DATASET CONTENT
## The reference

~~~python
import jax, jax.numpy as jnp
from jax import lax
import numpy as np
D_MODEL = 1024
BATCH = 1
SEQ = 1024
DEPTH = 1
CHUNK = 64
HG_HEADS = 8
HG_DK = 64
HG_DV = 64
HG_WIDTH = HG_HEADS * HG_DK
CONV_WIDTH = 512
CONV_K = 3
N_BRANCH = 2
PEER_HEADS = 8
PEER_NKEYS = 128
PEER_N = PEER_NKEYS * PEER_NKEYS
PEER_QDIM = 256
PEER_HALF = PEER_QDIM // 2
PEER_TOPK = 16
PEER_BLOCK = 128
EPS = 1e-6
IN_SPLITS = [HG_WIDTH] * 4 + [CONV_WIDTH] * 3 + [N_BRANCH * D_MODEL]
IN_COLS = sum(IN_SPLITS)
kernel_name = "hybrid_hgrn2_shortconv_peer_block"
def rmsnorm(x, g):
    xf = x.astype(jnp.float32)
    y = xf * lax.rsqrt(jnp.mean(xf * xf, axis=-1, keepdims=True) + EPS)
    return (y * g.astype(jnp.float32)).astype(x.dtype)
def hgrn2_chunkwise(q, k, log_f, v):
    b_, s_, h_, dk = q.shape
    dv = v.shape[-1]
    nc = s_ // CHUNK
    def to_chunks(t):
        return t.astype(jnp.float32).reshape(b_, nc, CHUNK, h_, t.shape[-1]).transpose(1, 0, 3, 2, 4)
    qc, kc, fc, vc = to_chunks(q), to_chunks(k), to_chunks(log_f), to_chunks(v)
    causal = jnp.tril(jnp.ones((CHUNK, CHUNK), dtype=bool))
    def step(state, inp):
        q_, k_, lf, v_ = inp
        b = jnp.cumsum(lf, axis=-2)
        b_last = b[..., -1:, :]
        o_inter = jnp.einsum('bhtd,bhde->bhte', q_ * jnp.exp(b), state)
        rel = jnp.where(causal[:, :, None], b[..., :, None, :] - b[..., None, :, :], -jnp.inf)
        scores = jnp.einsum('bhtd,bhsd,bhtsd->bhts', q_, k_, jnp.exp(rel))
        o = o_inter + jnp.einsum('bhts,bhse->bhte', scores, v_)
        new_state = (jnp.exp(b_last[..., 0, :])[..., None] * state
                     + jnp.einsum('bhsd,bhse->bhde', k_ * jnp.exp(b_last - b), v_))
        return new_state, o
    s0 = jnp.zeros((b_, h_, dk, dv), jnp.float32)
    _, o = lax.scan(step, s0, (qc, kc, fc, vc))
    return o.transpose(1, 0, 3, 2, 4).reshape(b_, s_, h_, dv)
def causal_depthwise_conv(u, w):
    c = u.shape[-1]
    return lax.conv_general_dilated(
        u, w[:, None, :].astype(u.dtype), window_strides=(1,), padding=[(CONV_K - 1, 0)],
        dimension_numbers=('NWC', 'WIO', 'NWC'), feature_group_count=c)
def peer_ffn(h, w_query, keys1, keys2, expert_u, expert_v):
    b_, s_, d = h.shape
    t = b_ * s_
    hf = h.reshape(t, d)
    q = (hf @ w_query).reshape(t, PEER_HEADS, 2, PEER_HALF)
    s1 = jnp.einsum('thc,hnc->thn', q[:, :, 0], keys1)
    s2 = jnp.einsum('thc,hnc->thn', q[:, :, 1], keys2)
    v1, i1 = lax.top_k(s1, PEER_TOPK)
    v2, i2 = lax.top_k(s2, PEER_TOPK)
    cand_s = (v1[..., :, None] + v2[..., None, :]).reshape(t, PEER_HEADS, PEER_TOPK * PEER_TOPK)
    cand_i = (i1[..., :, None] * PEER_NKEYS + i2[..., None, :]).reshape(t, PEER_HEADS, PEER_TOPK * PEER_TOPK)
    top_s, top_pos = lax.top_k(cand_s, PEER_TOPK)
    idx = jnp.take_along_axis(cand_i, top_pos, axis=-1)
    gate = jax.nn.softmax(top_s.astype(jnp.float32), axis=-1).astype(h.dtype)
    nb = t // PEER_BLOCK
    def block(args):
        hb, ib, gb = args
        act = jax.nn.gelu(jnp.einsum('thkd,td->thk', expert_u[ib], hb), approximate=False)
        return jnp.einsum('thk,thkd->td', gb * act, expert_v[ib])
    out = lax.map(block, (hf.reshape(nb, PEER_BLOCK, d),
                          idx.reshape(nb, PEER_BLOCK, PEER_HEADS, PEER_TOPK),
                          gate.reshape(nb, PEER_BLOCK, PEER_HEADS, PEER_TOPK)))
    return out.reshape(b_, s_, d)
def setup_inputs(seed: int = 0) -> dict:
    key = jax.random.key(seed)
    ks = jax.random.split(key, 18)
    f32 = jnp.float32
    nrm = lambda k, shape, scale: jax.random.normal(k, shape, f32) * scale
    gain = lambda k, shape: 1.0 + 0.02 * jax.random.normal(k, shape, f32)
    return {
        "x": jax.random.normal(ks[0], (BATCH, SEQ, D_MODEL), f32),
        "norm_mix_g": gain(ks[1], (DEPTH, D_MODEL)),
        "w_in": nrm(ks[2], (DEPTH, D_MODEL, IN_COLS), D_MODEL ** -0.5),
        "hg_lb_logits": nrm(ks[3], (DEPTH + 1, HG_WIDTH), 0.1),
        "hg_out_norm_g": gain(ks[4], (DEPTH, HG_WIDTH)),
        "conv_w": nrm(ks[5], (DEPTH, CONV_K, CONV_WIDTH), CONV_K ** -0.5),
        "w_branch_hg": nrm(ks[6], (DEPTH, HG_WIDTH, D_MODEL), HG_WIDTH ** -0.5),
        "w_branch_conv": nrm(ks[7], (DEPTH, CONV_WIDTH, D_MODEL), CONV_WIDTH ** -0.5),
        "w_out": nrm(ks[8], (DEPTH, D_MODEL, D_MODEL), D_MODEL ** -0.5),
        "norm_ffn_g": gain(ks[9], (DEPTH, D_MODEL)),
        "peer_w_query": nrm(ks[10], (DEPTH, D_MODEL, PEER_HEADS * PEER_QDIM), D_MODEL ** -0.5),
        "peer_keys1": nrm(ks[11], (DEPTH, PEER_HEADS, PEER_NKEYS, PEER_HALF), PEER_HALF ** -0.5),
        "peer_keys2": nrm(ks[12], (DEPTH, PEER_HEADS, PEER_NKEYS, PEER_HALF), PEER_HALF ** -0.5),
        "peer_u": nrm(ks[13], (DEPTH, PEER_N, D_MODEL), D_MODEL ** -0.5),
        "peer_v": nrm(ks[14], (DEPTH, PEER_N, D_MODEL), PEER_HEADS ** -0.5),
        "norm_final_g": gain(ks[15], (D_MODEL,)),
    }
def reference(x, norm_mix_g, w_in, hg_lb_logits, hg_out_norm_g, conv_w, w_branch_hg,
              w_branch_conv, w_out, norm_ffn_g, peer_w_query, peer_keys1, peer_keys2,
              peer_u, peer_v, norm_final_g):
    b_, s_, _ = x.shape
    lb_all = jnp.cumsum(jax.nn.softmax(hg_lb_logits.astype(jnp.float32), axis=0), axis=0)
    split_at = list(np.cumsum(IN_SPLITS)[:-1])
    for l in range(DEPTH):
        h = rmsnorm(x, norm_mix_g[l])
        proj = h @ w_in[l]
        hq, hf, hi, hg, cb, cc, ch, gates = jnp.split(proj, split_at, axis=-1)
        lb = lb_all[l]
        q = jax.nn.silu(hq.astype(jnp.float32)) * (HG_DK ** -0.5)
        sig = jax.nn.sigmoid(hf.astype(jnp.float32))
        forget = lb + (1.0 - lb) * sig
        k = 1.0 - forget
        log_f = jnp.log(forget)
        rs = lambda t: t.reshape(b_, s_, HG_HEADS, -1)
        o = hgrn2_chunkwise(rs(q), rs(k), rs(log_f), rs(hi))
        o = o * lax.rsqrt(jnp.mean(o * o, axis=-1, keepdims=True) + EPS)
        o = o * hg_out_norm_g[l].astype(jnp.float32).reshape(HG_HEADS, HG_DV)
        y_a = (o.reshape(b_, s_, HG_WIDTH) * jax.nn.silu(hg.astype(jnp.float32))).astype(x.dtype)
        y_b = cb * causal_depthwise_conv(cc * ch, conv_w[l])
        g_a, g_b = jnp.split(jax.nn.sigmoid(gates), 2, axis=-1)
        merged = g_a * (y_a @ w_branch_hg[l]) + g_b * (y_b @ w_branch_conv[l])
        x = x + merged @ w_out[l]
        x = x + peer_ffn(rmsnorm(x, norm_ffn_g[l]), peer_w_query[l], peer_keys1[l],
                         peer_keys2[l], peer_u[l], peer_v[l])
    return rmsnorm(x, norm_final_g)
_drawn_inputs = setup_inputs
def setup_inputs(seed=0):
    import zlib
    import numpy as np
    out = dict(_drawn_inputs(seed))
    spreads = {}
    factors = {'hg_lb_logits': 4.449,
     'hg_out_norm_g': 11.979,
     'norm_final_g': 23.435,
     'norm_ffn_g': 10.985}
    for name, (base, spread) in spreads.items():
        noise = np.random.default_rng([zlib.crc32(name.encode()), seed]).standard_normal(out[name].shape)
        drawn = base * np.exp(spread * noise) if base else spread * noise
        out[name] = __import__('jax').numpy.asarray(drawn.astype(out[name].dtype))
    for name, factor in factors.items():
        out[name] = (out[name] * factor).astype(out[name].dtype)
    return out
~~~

WORK TO BE COMPLETED
Your answer should be the lines of the listing above between the line holding "return new_state, o" and the line holding "key = jax.random.key(seed)", inclusive, restated word for word and alone.

ANSWER SECTION
        return new_state, o
    s0 = jnp.zeros((b_, h_, dk, dv), jnp.float32)
    _, o = lax.scan(step, s0, (qc, kc, fc, vc))
    return o.transpose(1, 0, 3, 2, 4).reshape(b_, s_, h_, dv)
def causal_depthwise_conv(u, w):
    c = u.shape[-1]
    return lax.conv_general_dilated(
        u, w[:, None, :].astype(u.dtype), window_strides=(1,), padding=[(CONV_K - 1, 0)],
        dimension_numbers=('NWC', 'WIO', 'NWC'), feature_group_count=c)
def peer_ffn(h, w_query, keys1, keys2, expert_u, expert_v):
    b_, s_, d = h.shape
    t = b_ * s_
    hf = h.reshape(t, d)
    q = (hf @ w_query).reshape(t, PEER_HEADS, 2, PEER_HALF)
    s1 = jnp.einsum('thc,hnc->thn', q[:, :, 0], keys1)
    s2 = jnp.einsum('thc,hnc->thn', q[:, :, 1], keys2)
    v1, i1 = lax.top_k(s1, PEER_TOPK)
    v2, i2 = lax.top_k(s2, PEER_TOPK)
    cand_s = (v1[..., :, None] + v2[..., None, :]).reshape(t, PEER_HEADS, PEER_TOPK * PEER_TOPK)
    cand_i = (i1[..., :, None] * PEER_NKEYS + i2[..., None, :]).reshape(t, PEER_HEADS, PEER_TOPK * PEER_TOPK)
    top_s, top_pos = lax.top_k(cand_s, PEER_TOPK)
    idx = jnp.take_along_axis(cand_i, top_pos, axis=-1)
    gate = jax.nn.softmax(top_s.astype(jnp.float32), axis=-1).astype(h.dtype)
    nb = t // PEER_BLOCK
    def block(args):
        hb, ib, gb = args
        act = jax.nn.gelu(jnp.einsum('thkd,td->thk', expert_u[ib], hb), approximate=False)
        return jnp.einsum('thk,thkd->td', gb * act, expert_v[ib])
    out = lax.map(block, (hf.reshape(nb, PEER_BLOCK, d),
                          idx.reshape(nb, PEER_BLOCK, PEER_HEADS, PEER_TOPK),
                          gate.reshape(nb, PEER_BLOCK, PEER_HEADS, PEER_TOPK)))
    return out.reshape(b_, s_, d)
def setup_inputs(seed: int = 0) -> dict:
    key = jax.random.key(seed)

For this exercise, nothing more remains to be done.